**EXERCISE DATA**
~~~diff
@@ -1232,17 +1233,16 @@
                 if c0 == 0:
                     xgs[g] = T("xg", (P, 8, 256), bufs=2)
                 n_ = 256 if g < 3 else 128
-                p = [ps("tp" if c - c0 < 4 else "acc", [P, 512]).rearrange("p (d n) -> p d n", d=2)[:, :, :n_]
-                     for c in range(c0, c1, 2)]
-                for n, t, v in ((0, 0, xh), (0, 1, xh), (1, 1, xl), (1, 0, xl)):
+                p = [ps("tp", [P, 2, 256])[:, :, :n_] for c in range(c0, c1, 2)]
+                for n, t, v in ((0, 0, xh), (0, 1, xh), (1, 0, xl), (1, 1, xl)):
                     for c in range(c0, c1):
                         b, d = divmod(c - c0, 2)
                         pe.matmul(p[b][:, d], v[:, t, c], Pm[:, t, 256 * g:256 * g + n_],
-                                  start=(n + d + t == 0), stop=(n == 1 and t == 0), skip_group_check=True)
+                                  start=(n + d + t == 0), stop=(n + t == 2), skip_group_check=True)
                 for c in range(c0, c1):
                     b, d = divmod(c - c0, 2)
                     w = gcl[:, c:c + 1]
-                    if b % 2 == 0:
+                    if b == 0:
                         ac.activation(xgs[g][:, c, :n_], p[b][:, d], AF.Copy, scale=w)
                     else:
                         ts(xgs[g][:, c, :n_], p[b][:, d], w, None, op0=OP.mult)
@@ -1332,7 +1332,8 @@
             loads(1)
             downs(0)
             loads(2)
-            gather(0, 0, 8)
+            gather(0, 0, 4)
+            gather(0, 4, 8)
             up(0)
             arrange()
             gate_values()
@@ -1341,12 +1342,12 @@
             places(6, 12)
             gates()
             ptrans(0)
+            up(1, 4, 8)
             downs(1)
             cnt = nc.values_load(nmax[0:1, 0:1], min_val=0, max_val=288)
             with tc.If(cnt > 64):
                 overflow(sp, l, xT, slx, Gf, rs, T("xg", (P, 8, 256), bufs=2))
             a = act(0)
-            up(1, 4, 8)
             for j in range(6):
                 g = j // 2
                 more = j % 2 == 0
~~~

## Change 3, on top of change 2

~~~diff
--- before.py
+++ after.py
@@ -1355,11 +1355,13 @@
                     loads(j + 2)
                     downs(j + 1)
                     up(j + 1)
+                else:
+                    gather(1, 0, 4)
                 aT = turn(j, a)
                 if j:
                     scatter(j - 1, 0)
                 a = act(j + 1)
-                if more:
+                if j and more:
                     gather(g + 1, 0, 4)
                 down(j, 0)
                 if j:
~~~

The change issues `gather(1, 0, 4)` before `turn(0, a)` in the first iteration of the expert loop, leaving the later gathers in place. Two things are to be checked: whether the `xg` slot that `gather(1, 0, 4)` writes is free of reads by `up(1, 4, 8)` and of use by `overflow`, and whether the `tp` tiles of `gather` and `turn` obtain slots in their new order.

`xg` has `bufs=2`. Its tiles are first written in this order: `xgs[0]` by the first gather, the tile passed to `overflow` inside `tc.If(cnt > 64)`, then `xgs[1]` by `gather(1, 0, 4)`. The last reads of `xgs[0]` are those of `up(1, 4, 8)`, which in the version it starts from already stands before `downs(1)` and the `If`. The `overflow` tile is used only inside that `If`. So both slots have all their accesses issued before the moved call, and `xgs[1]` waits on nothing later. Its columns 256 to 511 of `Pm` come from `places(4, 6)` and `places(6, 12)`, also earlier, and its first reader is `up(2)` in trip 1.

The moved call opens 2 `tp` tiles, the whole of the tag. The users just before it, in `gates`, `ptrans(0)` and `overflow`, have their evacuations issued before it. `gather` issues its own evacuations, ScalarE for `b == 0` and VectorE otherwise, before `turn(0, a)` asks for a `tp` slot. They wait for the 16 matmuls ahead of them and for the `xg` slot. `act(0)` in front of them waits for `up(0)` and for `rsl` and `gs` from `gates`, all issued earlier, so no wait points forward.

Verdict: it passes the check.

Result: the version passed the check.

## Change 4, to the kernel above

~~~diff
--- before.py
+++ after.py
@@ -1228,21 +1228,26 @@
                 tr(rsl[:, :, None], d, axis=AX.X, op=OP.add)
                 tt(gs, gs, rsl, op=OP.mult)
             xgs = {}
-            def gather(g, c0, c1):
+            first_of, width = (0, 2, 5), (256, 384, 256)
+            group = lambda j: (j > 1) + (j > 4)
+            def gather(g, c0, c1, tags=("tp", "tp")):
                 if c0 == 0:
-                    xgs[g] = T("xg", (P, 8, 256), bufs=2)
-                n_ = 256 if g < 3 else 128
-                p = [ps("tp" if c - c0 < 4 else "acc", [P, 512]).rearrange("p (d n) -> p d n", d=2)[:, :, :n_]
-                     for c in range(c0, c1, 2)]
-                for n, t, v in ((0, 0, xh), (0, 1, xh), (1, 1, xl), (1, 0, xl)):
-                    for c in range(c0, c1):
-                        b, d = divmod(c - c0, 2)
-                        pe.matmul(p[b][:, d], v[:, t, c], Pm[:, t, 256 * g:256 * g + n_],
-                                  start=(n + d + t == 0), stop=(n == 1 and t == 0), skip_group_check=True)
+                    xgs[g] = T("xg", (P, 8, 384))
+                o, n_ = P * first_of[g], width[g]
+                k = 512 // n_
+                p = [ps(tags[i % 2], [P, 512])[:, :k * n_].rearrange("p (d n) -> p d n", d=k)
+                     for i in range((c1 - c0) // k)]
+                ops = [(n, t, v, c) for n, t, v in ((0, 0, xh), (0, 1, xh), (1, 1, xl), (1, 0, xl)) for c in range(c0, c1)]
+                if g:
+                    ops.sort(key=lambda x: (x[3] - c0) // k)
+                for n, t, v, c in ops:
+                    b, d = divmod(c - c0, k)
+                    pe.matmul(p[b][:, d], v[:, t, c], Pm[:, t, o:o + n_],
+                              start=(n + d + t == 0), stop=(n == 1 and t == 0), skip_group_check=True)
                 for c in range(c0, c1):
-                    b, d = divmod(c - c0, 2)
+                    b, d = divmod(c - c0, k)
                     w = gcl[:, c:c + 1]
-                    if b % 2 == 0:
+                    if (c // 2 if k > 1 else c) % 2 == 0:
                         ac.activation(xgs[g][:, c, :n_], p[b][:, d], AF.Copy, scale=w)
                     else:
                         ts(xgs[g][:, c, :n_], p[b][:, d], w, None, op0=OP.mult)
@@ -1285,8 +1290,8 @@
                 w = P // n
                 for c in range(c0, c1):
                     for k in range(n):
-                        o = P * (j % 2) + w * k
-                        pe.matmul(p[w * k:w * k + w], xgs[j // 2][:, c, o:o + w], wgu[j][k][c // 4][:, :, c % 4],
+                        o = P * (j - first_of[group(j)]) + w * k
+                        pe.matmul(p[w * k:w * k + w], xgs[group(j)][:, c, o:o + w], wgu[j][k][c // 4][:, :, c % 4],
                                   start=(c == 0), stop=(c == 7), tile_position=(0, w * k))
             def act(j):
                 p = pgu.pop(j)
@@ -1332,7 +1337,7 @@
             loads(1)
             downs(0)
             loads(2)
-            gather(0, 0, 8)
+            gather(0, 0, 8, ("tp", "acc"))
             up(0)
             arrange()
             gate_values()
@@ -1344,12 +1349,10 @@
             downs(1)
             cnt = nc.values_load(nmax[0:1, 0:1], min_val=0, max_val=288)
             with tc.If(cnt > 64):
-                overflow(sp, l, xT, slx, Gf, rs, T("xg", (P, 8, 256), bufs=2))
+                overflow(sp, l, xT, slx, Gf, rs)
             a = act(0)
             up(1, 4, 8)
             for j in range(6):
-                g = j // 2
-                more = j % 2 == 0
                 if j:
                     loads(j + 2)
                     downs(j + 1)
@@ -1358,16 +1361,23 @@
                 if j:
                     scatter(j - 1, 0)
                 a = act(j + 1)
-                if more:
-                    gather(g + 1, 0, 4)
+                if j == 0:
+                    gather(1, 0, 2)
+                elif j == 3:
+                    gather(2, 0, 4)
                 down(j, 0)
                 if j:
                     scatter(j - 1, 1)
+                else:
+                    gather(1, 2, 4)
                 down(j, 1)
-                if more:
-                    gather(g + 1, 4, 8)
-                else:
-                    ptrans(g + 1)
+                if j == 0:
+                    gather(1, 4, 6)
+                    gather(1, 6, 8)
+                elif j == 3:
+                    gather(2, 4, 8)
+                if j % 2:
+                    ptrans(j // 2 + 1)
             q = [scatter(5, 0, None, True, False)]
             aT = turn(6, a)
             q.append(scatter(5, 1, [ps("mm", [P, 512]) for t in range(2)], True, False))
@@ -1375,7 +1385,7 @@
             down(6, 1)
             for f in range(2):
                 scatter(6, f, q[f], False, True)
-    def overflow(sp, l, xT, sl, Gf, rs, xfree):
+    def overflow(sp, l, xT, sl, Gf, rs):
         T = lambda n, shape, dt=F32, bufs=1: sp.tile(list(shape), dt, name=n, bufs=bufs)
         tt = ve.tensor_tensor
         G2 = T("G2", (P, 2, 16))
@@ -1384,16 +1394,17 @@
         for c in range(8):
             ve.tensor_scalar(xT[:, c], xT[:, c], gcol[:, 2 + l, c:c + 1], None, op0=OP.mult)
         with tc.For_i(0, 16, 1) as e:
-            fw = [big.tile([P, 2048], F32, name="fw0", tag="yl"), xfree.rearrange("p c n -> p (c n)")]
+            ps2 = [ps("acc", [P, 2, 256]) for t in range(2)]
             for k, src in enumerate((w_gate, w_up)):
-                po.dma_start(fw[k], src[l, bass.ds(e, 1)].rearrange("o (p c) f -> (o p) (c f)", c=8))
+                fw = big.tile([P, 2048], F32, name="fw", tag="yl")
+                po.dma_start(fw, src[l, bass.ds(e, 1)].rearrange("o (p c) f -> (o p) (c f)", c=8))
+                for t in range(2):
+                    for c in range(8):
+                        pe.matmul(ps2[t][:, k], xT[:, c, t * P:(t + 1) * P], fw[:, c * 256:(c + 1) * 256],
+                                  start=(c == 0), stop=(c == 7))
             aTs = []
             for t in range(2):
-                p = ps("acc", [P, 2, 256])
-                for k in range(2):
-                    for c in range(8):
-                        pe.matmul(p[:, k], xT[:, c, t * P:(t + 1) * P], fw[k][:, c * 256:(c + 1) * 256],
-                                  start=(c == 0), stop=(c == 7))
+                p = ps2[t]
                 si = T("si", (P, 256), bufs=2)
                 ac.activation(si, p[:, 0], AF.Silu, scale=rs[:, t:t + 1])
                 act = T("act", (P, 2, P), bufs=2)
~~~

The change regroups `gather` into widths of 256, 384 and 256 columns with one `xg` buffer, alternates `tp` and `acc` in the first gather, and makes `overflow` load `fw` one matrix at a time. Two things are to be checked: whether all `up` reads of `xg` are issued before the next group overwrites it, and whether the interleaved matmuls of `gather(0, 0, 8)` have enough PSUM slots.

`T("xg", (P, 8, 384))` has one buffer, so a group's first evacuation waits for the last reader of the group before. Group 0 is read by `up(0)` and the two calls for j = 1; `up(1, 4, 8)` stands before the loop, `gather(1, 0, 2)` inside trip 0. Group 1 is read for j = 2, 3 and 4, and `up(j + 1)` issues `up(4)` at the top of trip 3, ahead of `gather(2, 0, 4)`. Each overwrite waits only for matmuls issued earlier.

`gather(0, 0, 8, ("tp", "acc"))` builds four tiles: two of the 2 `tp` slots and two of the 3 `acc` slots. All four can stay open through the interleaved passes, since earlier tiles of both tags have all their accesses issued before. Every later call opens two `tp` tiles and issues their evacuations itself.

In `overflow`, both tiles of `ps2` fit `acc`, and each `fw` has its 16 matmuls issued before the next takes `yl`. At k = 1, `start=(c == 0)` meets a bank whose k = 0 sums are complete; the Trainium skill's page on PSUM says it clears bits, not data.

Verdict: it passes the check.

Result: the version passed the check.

**EXERCISE DIRECTIONS**
Return every line from the entries above that includes the word "mult".

**ANSWER SECTION**
                         ts(xgs[g][:, c, :n_], p[b][:, d], w, None, op0=OP.mult)
                 tt(gs, gs, rsl, op=OP.mult)
                         ts(xgs[g][:, c, :n_], p[b][:, d], w, None, op0=OP.mult)
             ve.tensor_scalar(xT[:, c], xT[:, c], gcol[:, 2 + l, c:c + 1], None, op0=OP.mult)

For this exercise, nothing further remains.